╔══

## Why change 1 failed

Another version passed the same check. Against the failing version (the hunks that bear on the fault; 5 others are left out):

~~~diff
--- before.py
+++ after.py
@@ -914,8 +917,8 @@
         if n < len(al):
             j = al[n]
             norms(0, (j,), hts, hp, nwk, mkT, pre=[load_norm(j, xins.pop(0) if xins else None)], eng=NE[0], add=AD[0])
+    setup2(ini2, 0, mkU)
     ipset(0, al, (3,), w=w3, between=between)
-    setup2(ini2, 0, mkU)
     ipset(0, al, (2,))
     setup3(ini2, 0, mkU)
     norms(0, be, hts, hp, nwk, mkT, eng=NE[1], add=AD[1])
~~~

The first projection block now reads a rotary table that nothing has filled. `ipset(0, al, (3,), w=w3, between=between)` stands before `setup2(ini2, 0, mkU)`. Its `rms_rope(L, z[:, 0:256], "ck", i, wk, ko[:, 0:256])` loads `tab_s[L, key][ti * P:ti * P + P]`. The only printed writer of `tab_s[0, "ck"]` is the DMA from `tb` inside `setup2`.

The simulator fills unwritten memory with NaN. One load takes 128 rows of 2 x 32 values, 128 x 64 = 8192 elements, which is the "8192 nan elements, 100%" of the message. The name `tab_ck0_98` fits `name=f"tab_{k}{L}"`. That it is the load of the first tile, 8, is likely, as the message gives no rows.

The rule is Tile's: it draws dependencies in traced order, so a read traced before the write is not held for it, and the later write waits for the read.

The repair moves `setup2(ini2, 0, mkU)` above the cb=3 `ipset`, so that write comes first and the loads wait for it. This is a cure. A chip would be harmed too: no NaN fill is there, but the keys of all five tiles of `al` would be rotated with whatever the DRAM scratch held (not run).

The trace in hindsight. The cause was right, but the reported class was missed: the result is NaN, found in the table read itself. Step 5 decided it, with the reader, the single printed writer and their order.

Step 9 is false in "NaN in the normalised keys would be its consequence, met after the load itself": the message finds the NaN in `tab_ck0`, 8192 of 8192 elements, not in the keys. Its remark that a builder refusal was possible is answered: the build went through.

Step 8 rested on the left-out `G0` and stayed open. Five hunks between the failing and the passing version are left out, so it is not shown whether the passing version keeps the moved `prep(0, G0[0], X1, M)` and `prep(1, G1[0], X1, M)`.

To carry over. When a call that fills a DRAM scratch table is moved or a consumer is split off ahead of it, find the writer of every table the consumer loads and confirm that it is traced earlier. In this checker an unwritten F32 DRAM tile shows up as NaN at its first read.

╚══

TASK BRIEF: For each line above that holds the string "failing", provide a copy of that line.

WRITTEN SOLUTION:
Another version passed the same check. Against the failing version (the hunks that bear on the fault; 5 others are left out):
Step 8 rested on the left-out `G0` and stayed open. Five hunks between the failing and the passing version are left out, so it is not shown whether the passing version keeps the moved `prep(0, G0[0], X1, M)` and `prep(1, G1[0], X1, M)`.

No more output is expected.